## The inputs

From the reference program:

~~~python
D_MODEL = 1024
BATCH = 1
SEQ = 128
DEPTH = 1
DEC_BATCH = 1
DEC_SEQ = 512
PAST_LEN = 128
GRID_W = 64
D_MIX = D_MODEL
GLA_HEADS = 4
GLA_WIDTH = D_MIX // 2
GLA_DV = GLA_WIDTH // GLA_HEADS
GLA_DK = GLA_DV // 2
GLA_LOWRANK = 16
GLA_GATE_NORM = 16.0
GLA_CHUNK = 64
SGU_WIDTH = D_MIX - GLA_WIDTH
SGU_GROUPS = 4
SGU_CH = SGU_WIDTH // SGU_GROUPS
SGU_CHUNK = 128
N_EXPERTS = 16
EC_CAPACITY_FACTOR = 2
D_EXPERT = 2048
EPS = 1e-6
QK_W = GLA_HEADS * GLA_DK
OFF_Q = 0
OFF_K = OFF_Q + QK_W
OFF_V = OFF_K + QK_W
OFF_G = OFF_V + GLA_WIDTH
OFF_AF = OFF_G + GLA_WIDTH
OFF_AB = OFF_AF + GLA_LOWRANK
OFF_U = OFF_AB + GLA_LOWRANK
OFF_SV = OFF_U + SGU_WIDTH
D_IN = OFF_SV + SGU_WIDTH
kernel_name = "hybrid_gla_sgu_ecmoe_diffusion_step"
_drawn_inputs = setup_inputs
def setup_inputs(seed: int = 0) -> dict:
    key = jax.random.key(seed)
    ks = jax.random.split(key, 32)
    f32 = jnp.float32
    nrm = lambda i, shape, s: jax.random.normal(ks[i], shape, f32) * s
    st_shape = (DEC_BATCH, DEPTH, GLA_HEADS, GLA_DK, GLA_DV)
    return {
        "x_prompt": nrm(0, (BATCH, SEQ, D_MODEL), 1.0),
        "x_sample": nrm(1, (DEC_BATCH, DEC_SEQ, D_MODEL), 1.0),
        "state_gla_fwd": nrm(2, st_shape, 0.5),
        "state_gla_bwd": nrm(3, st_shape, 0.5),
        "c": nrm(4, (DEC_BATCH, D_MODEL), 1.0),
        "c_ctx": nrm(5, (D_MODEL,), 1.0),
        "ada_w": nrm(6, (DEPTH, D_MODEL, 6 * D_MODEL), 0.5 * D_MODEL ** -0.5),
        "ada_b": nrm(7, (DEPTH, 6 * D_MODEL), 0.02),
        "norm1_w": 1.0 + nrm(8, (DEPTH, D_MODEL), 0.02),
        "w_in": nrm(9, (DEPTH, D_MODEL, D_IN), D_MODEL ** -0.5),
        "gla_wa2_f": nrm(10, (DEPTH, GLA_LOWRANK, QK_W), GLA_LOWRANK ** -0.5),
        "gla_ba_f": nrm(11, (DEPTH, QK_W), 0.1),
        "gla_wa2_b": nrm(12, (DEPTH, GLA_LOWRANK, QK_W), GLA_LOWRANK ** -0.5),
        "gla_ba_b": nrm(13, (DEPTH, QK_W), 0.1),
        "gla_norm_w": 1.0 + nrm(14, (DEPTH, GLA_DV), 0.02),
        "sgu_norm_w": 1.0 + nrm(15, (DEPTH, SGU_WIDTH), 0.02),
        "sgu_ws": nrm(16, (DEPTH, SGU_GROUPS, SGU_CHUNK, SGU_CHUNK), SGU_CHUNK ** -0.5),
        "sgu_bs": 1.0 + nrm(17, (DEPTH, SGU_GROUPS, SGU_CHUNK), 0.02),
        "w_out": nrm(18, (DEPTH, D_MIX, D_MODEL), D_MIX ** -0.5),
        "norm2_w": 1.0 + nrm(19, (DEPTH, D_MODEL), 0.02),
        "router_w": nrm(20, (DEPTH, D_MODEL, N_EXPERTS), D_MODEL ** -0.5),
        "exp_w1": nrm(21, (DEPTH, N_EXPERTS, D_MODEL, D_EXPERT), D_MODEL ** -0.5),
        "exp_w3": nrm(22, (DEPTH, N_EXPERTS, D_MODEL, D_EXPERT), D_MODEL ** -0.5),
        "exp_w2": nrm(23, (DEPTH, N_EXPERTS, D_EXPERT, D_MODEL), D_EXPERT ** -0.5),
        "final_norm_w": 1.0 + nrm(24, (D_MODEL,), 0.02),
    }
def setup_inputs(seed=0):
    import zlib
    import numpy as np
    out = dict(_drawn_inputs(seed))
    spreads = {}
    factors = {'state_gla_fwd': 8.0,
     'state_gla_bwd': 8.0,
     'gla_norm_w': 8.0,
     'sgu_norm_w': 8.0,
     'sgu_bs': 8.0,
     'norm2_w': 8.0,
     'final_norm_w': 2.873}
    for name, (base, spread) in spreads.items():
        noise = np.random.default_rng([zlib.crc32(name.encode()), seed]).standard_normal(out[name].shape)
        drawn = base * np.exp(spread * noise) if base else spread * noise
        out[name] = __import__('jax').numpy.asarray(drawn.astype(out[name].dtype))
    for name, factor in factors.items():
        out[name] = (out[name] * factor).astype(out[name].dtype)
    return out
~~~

--*--

### Task statement
The answer is every line in the data where the word "dict" appears.

### Result of the exercise
def setup_inputs(seed: int = 0) -> dict:
    out = dict(_drawn_inputs(seed))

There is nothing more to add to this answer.